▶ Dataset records

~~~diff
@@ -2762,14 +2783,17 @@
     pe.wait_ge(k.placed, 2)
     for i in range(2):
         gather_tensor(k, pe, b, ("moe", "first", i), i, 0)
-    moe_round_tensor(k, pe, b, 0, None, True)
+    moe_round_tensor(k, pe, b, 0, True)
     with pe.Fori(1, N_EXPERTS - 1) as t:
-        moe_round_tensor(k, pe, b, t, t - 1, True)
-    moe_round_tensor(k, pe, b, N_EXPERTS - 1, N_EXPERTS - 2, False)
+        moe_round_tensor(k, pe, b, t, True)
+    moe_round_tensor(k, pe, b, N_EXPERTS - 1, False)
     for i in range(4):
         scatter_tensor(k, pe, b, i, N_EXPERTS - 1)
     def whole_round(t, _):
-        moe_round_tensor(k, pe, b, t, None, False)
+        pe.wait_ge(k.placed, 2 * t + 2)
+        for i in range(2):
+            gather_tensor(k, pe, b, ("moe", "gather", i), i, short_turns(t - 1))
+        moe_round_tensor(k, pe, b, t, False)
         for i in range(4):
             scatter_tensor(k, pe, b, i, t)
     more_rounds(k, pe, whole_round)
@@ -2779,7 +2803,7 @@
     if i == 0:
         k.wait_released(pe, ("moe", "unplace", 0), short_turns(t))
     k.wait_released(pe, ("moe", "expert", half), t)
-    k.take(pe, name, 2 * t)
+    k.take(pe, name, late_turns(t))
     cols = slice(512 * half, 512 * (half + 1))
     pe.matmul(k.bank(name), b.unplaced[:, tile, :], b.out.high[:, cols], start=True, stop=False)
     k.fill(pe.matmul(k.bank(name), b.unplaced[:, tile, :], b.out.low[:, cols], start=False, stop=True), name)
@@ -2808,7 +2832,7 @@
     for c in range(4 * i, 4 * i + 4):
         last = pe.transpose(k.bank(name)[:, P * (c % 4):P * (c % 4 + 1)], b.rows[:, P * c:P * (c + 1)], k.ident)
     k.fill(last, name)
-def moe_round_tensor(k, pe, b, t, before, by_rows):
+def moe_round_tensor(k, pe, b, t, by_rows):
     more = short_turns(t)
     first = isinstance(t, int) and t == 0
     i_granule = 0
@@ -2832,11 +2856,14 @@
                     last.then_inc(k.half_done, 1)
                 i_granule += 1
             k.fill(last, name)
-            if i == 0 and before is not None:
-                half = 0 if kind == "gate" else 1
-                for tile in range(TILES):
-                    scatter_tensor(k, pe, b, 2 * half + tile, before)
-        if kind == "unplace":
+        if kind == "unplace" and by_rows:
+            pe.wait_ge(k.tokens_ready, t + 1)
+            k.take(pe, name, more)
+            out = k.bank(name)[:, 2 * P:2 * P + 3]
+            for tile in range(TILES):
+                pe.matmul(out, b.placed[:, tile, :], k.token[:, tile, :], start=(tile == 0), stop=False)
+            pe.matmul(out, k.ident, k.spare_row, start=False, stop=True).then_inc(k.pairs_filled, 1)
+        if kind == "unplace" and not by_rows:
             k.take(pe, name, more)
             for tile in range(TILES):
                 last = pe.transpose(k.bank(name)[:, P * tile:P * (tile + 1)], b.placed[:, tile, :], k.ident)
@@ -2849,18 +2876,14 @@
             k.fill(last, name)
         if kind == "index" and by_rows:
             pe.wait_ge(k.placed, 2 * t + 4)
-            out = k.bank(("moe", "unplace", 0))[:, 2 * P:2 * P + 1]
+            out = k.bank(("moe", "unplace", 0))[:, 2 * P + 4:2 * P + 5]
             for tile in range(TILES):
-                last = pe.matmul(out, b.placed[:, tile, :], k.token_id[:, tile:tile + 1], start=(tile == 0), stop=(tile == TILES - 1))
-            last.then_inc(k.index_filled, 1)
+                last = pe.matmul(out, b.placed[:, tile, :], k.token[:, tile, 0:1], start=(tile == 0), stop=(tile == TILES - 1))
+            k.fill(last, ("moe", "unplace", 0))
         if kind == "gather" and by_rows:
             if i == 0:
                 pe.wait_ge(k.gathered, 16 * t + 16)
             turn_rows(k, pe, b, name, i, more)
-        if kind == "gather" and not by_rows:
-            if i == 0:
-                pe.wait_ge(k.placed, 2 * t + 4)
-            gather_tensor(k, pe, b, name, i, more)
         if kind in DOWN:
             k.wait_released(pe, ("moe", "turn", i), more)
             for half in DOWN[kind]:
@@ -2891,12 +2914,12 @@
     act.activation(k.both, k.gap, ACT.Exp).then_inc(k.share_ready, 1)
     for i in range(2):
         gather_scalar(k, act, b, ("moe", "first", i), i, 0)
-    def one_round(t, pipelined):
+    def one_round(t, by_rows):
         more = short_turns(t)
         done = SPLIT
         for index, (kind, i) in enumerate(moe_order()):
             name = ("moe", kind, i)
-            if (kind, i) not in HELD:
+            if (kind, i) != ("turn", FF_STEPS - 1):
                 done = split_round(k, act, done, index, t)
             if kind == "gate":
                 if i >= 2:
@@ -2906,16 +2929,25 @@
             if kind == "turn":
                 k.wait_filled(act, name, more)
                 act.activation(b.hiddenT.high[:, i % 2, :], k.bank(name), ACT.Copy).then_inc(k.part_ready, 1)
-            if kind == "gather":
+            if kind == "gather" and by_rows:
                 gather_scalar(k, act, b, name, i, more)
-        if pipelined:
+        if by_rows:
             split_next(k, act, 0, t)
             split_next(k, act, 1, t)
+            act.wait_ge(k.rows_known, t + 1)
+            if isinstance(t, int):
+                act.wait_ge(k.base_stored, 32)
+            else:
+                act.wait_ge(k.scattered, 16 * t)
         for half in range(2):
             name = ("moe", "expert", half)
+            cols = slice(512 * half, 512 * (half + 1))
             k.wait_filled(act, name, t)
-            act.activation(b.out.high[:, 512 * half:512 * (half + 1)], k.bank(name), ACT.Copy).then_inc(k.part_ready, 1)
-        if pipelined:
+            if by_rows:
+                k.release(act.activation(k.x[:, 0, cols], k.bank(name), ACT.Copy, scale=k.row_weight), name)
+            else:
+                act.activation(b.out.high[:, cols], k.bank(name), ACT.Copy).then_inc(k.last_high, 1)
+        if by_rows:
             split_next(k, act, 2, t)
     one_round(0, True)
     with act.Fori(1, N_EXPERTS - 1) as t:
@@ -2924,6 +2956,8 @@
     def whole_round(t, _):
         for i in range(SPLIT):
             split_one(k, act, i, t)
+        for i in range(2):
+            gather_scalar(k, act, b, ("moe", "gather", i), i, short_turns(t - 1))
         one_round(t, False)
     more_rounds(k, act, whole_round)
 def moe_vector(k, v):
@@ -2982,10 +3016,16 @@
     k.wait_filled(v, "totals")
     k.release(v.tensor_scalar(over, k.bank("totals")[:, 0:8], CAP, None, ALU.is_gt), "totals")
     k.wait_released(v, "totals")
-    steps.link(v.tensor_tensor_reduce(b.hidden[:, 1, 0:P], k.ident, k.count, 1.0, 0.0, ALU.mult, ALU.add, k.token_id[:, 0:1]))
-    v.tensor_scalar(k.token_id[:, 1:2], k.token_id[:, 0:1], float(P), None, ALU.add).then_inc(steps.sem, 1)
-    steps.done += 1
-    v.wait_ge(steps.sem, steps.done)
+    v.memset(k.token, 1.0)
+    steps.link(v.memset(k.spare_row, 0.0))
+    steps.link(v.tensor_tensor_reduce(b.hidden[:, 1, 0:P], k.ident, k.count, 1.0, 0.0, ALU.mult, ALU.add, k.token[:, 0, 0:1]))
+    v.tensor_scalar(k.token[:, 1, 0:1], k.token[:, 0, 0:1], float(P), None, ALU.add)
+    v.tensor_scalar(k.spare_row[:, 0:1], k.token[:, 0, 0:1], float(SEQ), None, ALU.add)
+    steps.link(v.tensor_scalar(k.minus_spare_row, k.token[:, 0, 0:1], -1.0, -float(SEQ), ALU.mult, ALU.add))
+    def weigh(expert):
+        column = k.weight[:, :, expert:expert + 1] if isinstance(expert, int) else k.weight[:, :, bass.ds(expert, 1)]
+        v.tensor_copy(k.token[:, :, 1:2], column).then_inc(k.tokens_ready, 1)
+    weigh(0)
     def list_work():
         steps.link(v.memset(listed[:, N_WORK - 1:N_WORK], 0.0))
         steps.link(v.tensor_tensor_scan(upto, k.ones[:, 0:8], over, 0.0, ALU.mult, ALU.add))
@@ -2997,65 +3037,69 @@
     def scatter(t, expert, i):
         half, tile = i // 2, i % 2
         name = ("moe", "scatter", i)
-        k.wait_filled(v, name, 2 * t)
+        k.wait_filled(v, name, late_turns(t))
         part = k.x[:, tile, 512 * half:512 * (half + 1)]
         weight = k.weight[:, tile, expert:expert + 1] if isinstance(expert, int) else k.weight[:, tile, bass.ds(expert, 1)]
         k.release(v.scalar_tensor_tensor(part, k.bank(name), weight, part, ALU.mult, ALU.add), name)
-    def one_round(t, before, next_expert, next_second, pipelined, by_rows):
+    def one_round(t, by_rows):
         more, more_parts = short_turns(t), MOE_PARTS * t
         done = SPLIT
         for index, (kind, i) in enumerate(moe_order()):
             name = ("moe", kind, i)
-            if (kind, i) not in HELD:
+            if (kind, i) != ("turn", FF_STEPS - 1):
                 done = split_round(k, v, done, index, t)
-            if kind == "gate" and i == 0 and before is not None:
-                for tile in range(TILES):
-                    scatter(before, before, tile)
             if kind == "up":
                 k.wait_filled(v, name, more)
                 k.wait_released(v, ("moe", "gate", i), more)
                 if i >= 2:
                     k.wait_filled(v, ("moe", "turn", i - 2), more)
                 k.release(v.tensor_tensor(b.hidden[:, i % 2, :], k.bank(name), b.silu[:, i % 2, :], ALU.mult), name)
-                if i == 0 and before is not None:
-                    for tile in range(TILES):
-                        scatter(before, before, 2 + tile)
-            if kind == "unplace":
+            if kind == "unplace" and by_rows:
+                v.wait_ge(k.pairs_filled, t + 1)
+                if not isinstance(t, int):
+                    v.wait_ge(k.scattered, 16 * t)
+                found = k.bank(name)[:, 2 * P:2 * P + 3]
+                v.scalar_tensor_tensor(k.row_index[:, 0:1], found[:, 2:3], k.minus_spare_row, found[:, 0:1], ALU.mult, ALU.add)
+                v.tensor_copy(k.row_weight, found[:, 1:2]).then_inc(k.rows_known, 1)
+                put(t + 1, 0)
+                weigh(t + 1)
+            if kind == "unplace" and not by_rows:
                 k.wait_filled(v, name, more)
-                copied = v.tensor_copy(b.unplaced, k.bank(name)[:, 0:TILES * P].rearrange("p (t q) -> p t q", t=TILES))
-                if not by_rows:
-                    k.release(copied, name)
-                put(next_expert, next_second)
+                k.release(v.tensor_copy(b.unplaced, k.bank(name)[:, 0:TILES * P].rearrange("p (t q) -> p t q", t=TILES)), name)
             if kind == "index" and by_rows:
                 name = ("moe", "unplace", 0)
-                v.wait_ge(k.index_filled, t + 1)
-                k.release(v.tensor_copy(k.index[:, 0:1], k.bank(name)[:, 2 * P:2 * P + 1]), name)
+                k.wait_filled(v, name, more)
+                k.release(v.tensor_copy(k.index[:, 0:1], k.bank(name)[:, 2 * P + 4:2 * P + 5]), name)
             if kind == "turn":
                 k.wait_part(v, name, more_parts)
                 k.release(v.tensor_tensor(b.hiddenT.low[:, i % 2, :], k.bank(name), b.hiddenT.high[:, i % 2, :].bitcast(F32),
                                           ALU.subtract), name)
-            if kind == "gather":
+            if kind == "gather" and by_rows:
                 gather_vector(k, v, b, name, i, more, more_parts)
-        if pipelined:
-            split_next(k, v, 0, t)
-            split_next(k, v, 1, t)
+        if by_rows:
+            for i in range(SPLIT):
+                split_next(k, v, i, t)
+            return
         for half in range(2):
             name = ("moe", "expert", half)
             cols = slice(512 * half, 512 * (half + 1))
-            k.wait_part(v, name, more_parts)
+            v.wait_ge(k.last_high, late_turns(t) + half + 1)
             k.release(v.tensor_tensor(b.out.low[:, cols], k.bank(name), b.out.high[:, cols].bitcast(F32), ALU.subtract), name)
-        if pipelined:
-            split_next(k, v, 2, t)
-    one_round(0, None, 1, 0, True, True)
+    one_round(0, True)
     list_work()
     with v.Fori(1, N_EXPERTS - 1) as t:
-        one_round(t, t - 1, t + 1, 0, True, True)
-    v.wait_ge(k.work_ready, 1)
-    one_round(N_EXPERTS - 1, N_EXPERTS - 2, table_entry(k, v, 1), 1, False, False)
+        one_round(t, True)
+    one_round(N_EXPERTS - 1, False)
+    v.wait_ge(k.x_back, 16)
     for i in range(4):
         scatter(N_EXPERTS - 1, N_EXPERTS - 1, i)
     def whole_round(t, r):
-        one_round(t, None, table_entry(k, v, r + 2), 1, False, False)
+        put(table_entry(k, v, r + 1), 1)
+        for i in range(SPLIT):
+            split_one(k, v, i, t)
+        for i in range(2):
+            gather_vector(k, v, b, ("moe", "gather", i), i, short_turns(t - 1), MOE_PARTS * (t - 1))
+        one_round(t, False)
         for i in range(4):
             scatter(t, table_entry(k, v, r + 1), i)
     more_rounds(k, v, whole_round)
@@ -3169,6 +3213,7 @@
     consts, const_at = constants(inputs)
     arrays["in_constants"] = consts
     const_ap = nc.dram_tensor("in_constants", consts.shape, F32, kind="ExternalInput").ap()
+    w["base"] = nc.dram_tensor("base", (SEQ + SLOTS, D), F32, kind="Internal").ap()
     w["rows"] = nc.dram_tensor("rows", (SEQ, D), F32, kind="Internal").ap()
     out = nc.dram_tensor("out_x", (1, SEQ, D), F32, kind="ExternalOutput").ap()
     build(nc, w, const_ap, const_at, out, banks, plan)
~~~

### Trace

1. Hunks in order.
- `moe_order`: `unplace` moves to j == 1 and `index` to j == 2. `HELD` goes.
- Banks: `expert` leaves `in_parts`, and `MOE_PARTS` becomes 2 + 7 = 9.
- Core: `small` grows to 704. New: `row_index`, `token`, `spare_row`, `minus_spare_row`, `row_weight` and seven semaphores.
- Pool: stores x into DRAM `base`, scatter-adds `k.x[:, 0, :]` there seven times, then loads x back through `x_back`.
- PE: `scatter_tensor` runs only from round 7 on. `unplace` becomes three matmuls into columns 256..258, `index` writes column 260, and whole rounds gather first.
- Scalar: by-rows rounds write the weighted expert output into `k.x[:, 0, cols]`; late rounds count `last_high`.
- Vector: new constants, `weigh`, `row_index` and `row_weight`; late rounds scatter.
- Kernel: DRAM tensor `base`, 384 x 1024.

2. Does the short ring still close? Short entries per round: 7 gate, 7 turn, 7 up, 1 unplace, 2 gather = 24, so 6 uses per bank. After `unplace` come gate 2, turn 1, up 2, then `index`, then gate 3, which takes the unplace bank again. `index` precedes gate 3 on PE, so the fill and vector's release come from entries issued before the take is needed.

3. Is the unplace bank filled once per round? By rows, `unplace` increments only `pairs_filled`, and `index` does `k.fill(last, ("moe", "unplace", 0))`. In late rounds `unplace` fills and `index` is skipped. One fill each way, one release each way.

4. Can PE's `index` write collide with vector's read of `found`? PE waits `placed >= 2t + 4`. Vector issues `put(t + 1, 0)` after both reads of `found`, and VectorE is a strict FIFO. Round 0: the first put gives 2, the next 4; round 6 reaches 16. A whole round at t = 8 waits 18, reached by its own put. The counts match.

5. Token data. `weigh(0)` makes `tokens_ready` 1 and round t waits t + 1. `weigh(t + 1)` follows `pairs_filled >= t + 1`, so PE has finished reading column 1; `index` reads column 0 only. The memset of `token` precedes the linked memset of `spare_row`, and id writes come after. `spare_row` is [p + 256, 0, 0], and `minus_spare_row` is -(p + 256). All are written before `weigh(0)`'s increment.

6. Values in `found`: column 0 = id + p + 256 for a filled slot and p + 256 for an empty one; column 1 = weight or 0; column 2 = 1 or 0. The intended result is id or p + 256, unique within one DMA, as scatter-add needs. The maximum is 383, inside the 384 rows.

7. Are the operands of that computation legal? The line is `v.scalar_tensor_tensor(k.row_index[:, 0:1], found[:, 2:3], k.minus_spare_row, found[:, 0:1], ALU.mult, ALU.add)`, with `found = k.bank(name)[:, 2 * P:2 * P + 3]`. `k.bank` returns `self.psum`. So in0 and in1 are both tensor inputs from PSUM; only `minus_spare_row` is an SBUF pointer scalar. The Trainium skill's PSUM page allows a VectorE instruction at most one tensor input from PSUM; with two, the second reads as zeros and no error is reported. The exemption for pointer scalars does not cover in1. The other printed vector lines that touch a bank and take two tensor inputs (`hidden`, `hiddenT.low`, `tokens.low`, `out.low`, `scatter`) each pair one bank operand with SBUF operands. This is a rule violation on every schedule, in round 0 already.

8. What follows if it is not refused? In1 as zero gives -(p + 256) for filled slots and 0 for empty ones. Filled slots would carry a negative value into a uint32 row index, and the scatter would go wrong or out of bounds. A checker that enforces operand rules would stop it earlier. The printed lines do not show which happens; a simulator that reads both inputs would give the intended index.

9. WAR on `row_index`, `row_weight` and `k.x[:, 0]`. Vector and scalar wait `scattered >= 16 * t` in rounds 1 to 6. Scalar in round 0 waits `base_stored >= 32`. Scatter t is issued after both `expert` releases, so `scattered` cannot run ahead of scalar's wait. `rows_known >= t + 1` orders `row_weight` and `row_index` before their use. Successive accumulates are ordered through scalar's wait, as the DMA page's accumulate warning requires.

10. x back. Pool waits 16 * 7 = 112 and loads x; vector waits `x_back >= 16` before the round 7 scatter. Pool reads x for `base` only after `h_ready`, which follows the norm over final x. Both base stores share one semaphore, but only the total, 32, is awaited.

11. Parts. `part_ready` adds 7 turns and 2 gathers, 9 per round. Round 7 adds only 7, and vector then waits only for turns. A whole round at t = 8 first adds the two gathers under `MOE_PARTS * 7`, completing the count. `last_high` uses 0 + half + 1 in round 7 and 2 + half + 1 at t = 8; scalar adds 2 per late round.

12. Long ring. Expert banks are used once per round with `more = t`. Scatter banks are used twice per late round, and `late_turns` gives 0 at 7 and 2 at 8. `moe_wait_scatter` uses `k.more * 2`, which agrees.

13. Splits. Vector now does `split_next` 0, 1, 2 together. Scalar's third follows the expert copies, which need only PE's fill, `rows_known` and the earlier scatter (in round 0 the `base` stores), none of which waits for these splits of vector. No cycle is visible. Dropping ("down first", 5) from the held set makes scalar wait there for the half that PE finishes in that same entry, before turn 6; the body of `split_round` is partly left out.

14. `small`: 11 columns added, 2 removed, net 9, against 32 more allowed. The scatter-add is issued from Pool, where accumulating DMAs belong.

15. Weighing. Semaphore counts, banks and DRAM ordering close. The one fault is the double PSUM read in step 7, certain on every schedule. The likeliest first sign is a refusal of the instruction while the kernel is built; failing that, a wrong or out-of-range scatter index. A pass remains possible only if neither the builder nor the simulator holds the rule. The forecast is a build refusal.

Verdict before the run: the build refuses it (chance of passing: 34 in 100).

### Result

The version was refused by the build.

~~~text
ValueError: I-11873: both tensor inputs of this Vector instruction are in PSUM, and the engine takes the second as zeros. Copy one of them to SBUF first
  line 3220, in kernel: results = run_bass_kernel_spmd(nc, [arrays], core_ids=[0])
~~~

▶ PROMPT
Review the preceding data and report every line that includes the string "seven".

▶ ANSWER BOX
- Core: `small` grows to 704. New: `row_index`, `token`, `spare_row`, `minus_spare_row`, `row_weight` and seven semaphores.
- Pool: stores x into DRAM `base`, scatter-adds `k.x[:, 0, :]` there seven times, then loads x back through `x_back`.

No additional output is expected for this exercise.